(Source data)
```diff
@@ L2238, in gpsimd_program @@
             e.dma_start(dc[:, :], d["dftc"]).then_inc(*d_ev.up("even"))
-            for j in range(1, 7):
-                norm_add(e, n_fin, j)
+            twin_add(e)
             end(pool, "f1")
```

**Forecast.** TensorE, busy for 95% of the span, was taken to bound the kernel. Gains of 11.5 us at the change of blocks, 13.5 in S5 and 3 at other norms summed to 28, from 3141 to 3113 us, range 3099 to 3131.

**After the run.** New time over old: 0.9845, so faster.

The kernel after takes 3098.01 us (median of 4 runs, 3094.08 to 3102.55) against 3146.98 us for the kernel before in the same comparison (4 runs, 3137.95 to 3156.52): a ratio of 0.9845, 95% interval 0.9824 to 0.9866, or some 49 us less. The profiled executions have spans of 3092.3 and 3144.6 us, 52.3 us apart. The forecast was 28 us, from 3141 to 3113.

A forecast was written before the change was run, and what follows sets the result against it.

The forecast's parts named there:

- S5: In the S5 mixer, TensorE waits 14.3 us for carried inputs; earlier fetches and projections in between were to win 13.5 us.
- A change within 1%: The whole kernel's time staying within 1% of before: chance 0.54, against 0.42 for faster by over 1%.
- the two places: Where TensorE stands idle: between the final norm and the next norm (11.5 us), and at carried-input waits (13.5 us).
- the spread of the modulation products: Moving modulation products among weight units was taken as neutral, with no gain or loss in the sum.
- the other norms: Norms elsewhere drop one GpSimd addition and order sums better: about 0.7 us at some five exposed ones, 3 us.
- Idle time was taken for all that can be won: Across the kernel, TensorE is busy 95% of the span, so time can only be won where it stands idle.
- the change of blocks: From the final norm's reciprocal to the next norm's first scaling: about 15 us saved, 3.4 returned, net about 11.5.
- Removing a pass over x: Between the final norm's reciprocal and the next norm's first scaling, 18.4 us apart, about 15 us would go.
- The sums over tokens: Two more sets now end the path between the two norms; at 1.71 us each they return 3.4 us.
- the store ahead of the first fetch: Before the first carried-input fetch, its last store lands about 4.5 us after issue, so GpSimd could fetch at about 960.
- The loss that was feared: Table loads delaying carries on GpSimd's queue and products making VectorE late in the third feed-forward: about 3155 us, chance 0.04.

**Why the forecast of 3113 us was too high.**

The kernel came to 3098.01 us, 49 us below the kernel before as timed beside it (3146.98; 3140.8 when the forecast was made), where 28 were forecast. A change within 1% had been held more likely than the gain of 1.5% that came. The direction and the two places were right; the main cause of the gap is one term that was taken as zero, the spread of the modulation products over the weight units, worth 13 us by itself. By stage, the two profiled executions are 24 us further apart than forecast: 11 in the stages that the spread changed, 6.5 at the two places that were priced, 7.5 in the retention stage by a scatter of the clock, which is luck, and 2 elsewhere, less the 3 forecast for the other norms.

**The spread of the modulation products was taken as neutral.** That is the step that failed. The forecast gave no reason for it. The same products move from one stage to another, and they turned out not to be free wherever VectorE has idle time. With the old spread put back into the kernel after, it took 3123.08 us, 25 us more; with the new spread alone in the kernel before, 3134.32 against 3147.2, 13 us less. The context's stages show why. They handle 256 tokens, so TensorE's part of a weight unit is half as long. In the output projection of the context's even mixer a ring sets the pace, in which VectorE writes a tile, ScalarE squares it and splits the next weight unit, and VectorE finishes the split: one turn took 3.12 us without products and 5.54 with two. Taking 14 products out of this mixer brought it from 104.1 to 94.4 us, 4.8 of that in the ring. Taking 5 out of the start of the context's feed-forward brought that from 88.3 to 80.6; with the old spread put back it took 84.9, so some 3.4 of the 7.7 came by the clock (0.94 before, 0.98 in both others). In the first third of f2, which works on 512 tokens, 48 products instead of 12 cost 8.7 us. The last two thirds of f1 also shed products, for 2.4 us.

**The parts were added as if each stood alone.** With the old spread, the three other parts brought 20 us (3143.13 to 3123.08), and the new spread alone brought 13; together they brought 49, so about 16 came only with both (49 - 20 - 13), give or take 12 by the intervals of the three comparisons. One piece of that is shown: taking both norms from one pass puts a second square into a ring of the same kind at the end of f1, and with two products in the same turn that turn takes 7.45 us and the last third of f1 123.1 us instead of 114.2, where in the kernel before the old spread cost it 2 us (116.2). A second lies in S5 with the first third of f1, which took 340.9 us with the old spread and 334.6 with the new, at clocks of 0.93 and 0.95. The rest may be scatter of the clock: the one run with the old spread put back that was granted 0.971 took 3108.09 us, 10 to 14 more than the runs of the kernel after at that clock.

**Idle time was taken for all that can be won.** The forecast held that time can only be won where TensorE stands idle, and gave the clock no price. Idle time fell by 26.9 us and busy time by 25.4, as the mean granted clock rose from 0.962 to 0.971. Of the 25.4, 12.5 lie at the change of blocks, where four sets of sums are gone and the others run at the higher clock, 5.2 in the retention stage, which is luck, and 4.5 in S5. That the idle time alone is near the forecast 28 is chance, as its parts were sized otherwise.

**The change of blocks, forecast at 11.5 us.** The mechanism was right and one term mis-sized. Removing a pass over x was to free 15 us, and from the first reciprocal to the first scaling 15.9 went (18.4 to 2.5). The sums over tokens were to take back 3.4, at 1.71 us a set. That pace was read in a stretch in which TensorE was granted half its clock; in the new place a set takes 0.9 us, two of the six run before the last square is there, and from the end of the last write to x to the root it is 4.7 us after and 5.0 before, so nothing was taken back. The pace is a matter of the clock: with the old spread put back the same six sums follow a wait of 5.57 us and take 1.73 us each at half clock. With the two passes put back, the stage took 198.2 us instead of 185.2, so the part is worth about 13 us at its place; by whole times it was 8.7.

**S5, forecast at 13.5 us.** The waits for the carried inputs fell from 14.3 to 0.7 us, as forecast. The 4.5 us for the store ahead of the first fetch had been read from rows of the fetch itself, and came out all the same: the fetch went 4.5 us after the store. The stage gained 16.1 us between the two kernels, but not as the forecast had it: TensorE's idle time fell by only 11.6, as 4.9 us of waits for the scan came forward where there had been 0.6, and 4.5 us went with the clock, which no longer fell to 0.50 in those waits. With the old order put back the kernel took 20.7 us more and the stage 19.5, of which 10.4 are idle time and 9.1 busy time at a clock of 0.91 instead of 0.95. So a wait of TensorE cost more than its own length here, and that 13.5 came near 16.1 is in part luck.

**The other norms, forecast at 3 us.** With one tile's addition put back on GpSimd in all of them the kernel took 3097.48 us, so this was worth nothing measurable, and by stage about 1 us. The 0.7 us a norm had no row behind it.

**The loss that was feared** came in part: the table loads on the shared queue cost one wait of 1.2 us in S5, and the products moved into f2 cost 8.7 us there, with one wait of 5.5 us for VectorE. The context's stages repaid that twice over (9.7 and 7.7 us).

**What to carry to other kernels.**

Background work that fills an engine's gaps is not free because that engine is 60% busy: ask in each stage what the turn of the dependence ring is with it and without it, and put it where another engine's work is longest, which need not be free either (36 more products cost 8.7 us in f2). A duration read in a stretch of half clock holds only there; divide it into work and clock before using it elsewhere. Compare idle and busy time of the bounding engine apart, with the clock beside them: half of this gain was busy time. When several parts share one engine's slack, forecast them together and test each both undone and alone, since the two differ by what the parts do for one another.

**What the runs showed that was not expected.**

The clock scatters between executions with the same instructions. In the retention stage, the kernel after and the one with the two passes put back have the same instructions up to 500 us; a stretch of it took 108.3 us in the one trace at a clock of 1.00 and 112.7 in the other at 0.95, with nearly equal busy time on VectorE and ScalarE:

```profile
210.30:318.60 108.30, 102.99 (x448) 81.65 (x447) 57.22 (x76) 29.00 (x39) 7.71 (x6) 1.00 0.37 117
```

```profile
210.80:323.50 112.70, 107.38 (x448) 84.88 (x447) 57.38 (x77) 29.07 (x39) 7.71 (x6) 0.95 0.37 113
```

**DIRECTIONS**
Give again, exactly as written, every line from the first one above through the line that has "0.9845, so faster." in it.

**ANSWER TO THE PROBLEM**
```diff
@@ L2238, in gpsimd_program @@
             e.dma_start(dc[:, :], d["dftc"]).then_inc(*d_ev.up("even"))
-            for j in range(1, 7):
-                norm_add(e, n_fin, j)
+            twin_add(e)
             end(pool, "f1")
```

**Forecast.** TensorE, busy for 95% of the span, was taken to bound the kernel. Gains of 11.5 us at the change of blocks, 13.5 in S5 and 3 at other norms summed to 28, from 3141 to 3113 us, range 3099 to 3131.

**After the run.** New time over old: 0.9845, so faster.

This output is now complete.